● Task to complete: Look through the records below and collect all lines that hold the string "base".

● Listed entries:
····················

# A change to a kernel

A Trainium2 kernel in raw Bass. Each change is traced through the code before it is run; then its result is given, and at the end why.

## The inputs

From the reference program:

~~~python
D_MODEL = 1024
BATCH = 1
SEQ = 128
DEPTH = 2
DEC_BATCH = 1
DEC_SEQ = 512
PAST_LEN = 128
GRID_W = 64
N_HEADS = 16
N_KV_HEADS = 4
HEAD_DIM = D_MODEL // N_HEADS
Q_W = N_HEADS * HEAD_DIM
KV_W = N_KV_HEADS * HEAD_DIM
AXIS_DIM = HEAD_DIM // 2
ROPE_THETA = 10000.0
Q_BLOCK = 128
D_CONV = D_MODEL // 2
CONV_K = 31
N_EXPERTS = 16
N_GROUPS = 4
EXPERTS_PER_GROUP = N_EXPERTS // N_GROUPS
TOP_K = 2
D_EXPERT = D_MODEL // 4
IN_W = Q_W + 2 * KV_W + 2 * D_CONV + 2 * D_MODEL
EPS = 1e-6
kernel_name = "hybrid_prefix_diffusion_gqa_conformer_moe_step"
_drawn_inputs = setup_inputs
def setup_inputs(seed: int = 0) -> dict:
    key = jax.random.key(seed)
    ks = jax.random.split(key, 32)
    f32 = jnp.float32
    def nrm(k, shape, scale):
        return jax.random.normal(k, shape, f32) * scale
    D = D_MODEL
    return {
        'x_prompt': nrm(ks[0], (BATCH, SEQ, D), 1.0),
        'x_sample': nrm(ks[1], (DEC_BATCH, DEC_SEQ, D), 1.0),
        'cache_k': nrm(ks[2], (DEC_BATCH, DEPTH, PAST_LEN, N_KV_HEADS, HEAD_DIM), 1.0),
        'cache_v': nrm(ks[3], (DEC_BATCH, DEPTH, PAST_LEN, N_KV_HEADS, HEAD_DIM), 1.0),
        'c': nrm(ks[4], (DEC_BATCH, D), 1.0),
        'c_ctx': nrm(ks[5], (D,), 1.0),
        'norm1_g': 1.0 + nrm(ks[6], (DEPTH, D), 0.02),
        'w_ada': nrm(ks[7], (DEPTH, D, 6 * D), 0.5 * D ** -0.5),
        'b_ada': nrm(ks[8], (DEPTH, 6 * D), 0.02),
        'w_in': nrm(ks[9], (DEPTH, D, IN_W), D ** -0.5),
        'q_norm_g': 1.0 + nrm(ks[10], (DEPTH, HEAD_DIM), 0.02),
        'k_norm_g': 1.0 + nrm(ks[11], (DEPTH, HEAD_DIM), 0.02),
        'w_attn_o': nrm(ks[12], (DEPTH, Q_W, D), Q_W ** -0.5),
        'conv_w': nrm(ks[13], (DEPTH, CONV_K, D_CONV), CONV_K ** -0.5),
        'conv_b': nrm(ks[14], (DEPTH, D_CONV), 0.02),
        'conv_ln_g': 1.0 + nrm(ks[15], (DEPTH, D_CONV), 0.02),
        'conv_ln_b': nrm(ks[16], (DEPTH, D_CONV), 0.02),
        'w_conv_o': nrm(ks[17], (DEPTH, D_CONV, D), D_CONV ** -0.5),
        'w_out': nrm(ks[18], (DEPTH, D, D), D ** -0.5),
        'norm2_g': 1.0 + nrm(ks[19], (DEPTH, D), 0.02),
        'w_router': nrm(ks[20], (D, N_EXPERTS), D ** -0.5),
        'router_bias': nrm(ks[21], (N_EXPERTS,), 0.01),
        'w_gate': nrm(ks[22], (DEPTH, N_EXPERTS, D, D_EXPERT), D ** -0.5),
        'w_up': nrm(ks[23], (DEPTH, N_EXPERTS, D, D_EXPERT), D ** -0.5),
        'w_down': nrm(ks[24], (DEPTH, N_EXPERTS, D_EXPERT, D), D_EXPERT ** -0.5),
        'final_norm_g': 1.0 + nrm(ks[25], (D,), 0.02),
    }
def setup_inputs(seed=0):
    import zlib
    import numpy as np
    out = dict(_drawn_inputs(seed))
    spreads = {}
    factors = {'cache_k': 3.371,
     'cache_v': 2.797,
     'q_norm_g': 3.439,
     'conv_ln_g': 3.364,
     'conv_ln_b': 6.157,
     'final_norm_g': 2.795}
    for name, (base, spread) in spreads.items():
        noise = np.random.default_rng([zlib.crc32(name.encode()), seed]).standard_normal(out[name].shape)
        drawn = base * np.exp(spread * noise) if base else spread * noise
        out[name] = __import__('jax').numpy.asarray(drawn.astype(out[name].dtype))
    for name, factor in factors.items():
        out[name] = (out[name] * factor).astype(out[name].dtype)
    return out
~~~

····················

● Response box:
    for name, (base, spread) in spreads.items():
        drawn = base * np.exp(spread * noise) if base else spread * noise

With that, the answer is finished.